- **The task**: Looking at the records below, state how many lines include the string "astype" and add nothing further.

- **Recorded data**:
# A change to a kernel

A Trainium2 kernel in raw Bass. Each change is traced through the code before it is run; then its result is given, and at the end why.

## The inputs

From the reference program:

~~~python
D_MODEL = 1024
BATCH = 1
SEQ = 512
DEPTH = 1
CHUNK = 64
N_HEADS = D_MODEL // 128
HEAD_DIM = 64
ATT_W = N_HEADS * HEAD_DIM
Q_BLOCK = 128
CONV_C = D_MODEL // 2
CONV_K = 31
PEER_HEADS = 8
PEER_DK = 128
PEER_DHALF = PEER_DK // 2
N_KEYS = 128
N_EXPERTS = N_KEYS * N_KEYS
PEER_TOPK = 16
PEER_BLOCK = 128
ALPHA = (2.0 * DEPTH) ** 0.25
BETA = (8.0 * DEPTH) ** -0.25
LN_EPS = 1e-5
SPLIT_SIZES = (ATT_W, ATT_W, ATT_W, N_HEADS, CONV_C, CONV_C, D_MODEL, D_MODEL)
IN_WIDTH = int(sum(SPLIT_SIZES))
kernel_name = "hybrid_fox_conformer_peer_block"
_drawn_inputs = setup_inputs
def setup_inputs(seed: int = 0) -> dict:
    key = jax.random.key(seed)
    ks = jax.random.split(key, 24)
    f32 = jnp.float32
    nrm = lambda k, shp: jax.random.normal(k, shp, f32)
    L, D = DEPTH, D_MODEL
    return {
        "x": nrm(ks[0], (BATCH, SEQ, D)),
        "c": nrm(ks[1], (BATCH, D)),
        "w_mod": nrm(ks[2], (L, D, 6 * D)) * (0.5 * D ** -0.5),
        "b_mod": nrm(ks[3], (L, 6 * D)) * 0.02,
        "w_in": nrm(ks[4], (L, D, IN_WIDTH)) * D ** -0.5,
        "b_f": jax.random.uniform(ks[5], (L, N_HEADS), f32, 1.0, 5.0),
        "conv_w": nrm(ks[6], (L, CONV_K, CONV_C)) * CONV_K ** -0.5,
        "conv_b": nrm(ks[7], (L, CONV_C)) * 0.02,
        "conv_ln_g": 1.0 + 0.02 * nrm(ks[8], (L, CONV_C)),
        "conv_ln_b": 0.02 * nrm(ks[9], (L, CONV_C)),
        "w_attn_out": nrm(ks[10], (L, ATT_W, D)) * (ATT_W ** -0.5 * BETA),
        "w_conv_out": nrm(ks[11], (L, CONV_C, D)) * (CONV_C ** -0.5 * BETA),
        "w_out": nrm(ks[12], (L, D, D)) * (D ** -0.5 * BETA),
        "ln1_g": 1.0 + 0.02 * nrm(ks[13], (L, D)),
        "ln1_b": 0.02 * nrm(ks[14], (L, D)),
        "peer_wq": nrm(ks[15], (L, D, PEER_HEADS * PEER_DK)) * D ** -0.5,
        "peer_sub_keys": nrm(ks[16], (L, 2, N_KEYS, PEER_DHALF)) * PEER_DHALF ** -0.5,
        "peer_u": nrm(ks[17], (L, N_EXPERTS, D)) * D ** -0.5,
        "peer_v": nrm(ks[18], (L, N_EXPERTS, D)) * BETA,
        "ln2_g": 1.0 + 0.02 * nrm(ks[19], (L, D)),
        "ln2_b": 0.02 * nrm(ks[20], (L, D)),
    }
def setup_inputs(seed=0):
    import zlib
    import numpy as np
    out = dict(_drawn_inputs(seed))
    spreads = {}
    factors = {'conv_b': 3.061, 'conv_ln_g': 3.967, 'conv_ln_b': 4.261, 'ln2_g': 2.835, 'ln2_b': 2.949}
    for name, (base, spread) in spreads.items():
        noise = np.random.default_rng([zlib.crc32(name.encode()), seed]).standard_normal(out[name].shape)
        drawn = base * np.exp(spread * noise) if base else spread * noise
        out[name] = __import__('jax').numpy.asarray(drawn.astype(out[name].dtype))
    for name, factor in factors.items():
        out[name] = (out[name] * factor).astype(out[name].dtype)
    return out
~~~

- **Output**: 2